Records from a collection
───

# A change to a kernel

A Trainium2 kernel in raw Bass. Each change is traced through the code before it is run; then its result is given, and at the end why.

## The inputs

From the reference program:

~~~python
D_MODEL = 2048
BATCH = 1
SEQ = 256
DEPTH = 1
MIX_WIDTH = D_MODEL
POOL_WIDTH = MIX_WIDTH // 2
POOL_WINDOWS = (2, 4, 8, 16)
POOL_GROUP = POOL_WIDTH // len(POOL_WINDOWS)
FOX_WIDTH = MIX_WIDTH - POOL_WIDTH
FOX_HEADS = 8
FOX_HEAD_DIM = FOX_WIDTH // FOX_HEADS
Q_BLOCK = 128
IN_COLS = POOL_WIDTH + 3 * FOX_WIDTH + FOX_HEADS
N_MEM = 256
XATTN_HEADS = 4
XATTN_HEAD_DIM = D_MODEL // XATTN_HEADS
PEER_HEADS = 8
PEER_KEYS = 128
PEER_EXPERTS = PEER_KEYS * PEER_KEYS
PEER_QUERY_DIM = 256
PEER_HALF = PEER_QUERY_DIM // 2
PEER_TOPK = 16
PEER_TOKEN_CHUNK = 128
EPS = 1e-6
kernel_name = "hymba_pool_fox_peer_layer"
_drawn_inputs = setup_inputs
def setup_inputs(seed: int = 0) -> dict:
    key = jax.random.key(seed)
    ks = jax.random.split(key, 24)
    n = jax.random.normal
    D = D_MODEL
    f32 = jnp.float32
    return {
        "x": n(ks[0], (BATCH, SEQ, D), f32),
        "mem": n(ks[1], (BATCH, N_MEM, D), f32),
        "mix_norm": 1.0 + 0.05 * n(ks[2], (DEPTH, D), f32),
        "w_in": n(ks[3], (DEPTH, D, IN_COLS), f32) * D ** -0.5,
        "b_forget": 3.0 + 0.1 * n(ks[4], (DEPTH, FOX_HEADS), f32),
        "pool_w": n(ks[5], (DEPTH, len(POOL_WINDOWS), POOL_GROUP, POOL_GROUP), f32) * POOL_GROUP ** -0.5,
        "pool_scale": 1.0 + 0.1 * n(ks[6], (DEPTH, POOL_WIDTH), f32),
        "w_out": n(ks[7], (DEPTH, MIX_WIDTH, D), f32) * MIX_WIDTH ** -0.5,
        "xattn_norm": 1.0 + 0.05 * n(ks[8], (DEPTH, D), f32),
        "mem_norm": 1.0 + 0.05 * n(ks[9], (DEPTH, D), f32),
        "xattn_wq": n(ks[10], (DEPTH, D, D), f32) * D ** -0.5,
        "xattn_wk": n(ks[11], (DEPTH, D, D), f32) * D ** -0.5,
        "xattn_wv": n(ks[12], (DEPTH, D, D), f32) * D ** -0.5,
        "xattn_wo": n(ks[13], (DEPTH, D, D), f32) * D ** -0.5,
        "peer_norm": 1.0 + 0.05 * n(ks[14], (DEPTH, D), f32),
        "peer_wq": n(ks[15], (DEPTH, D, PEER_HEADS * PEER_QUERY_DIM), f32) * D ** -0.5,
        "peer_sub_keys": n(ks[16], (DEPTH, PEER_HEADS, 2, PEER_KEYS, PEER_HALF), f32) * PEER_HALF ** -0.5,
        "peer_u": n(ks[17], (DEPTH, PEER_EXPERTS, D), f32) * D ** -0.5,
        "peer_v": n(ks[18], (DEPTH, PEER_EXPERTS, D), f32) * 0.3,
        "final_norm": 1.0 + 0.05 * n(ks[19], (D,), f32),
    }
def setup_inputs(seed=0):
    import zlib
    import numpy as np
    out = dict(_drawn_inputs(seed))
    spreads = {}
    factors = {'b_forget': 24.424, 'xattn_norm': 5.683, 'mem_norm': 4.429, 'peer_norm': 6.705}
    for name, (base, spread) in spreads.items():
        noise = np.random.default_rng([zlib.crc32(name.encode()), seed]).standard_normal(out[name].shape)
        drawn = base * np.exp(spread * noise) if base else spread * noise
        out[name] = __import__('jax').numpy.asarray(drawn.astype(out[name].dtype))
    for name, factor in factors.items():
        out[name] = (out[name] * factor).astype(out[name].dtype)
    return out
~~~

───

Task brief » From the records above, print exactly the lines that run from the line with "ks = jax.random.split(key, 24)" to the line with "MIX_WIDTH, D), f32)", inclusive.

Task answer »
    ks = jax.random.split(key, 24)
    n = jax.random.normal
    D = D_MODEL
    f32 = jnp.float32
    return {
        "x": n(ks[0], (BATCH, SEQ, D), f32),
        "mem": n(ks[1], (BATCH, N_MEM, D), f32),
        "mix_norm": 1.0 + 0.05 * n(ks[2], (DEPTH, D), f32),
        "w_in": n(ks[3], (DEPTH, D, IN_COLS), f32) * D ** -0.5,
        "b_forget": 3.0 + 0.1 * n(ks[4], (DEPTH, FOX_HEADS), f32),
        "pool_w": n(ks[5], (DEPTH, len(POOL_WINDOWS), POOL_GROUP, POOL_GROUP), f32) * POOL_GROUP ** -0.5,
        "pool_scale": 1.0 + 0.1 * n(ks[6], (DEPTH, POOL_WIDTH), f32),
        "w_out": n(ks[7], (DEPTH, MIX_WIDTH, D), f32) * MIX_WIDTH ** -0.5,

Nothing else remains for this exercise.